SUPPLIED DATA:
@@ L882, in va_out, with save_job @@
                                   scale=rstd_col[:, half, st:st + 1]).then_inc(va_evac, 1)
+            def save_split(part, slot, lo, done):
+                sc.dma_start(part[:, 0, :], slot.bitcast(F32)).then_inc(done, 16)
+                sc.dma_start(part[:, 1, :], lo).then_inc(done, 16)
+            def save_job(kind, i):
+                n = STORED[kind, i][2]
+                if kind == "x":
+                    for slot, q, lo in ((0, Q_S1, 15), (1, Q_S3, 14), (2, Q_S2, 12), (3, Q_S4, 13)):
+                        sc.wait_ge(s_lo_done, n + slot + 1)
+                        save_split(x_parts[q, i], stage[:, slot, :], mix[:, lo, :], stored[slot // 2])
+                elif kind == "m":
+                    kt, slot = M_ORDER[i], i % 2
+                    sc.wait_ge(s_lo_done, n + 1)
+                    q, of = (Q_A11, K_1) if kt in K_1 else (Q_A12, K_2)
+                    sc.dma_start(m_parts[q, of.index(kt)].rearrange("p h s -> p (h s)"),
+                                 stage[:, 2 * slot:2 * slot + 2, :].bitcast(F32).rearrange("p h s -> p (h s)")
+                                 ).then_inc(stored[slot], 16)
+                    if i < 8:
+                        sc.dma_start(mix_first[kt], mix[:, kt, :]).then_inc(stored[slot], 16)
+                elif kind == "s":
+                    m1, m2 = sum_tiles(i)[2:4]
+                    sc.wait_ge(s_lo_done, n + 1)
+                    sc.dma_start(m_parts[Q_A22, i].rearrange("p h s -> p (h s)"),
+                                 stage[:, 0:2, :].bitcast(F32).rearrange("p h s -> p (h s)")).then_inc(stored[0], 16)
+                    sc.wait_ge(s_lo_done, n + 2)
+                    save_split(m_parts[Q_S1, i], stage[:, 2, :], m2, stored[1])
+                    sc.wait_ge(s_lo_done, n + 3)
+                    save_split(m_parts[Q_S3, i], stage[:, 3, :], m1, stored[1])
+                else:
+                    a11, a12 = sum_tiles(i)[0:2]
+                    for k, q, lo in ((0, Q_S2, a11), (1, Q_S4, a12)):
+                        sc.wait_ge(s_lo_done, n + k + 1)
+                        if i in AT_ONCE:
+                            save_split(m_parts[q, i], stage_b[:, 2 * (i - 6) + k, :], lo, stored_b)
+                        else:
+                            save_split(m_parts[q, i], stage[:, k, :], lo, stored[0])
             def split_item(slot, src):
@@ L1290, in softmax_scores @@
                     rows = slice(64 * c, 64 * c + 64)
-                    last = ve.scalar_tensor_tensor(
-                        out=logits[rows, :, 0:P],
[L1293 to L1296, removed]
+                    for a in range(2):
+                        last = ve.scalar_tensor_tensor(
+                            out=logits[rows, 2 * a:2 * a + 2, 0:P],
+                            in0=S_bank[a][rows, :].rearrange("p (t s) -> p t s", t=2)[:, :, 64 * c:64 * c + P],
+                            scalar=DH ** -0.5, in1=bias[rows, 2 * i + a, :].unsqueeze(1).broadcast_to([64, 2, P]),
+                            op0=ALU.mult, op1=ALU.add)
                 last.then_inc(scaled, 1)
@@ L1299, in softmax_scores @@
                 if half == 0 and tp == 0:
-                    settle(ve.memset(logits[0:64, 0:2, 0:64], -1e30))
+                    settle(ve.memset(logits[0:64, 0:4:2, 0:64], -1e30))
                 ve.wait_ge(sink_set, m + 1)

AIM OF THE TASK:
Whenever the string "rows" shows up in a line of the records, copy that line.

TASK OUTPUT:
                     rows = slice(64 * c, 64 * c + 64)
-                        out=logits[rows, :, 0:P],
+                            out=logits[rows, 2 * a:2 * a + 2, 0:P],
+                            in0=S_bank[a][rows, :].rearrange("p (t s) -> p t s", t=2)[:, :, 64 * c:64 * c + P],
+                            scalar=DH ** -0.5, in1=bias[rows, 2 * i + a, :].unsqueeze(1).broadcast_to([64, 2, P]),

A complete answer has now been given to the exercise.